== Segment start ==

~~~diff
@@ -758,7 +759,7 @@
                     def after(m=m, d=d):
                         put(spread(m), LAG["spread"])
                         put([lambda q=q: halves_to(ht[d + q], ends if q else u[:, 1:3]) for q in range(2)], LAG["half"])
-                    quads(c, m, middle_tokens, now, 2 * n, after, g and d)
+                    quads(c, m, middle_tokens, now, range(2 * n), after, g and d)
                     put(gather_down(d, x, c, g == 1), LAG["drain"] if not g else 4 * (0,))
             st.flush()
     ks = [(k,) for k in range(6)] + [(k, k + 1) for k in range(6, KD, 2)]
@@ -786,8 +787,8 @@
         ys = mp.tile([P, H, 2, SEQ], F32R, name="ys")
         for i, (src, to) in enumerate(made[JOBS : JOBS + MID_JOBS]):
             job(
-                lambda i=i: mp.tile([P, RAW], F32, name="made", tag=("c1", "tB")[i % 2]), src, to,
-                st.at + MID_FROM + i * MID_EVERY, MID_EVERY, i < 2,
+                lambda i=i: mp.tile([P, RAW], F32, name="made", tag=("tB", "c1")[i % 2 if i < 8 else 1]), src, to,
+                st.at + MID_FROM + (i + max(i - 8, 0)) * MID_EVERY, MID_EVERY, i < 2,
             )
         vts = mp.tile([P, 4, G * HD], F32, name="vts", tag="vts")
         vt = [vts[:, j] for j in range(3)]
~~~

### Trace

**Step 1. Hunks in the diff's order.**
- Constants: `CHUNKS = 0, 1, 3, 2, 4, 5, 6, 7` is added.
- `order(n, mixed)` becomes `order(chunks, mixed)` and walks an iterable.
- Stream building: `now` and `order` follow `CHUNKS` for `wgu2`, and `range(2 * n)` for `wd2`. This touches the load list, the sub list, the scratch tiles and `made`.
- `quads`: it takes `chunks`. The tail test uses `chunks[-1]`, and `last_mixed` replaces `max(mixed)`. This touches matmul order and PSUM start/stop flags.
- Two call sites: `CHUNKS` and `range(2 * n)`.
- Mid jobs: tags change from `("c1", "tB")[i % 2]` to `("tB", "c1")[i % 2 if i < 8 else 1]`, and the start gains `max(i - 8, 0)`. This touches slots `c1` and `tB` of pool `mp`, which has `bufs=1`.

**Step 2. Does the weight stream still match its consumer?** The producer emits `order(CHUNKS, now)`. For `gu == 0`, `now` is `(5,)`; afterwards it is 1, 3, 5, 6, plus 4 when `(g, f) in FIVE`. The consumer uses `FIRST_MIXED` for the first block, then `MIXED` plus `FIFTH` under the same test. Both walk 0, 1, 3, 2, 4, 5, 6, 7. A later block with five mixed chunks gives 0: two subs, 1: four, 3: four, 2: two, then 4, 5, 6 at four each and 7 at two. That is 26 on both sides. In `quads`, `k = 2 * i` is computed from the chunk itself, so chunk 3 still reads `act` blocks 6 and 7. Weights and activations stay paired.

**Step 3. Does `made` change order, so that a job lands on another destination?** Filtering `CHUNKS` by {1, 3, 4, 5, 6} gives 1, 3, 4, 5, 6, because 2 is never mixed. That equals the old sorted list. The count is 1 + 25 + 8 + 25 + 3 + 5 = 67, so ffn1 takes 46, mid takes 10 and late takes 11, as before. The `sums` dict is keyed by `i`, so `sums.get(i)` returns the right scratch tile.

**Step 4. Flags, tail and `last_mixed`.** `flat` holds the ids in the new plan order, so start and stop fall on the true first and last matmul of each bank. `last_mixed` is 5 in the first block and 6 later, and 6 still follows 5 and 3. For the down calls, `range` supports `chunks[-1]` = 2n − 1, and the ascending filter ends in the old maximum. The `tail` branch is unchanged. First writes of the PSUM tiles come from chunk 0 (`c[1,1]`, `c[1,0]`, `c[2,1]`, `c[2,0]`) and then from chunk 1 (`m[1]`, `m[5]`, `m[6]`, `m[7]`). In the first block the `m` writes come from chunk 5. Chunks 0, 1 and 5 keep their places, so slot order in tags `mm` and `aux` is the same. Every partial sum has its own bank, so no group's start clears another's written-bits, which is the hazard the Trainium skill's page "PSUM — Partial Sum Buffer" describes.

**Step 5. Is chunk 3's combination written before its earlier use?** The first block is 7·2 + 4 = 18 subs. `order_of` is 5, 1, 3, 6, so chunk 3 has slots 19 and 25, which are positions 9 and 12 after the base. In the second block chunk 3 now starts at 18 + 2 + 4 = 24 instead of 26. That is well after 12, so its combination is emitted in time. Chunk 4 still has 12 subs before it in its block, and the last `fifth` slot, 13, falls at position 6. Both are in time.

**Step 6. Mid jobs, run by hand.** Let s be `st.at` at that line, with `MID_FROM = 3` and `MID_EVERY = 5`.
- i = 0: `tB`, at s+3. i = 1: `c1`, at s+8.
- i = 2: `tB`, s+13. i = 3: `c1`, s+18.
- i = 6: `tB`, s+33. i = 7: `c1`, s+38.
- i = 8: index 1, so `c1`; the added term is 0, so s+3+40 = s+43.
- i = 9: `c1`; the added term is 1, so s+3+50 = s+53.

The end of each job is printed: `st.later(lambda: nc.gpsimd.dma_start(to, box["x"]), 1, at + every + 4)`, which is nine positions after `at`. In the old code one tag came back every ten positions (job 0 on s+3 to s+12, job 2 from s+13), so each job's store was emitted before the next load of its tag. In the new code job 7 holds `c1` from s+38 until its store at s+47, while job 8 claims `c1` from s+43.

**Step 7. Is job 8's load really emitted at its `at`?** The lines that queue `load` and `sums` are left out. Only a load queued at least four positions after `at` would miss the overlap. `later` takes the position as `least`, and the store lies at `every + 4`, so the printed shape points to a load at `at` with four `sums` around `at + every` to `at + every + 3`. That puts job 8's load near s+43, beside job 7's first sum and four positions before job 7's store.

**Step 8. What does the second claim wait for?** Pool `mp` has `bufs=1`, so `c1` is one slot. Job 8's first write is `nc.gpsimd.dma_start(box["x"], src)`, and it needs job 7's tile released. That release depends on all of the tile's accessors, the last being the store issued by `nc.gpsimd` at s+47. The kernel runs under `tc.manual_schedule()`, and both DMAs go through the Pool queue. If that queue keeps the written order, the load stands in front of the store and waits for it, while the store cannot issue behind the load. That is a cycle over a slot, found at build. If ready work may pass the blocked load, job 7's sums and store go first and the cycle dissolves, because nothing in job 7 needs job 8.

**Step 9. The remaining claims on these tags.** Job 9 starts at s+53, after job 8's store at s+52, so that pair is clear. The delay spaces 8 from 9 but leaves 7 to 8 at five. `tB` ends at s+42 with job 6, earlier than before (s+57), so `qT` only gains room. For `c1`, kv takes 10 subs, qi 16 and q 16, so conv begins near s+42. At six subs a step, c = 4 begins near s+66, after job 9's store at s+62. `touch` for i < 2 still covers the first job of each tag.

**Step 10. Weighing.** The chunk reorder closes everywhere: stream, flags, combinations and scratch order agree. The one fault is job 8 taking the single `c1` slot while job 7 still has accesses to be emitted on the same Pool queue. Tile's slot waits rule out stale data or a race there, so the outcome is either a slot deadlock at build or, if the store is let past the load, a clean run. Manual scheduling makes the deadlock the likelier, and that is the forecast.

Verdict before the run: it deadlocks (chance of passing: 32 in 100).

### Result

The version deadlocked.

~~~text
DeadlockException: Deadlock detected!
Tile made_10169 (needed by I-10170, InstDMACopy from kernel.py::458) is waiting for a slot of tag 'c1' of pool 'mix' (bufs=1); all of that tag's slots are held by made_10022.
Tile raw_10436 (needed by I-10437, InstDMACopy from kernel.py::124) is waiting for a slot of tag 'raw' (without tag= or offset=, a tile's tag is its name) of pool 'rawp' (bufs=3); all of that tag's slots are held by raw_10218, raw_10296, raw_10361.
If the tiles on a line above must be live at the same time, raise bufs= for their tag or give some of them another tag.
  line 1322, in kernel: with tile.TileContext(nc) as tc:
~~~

== Segment end ==

# Work order
Pull out all lines from the entries above in which the word "term" appears.

# Response to the task
- i = 8: index 1, so `c1`; the added term is 0, so s+3+40 = s+43.
- i = 9: `c1`; the added term is 1, so s+3+50 = s+53.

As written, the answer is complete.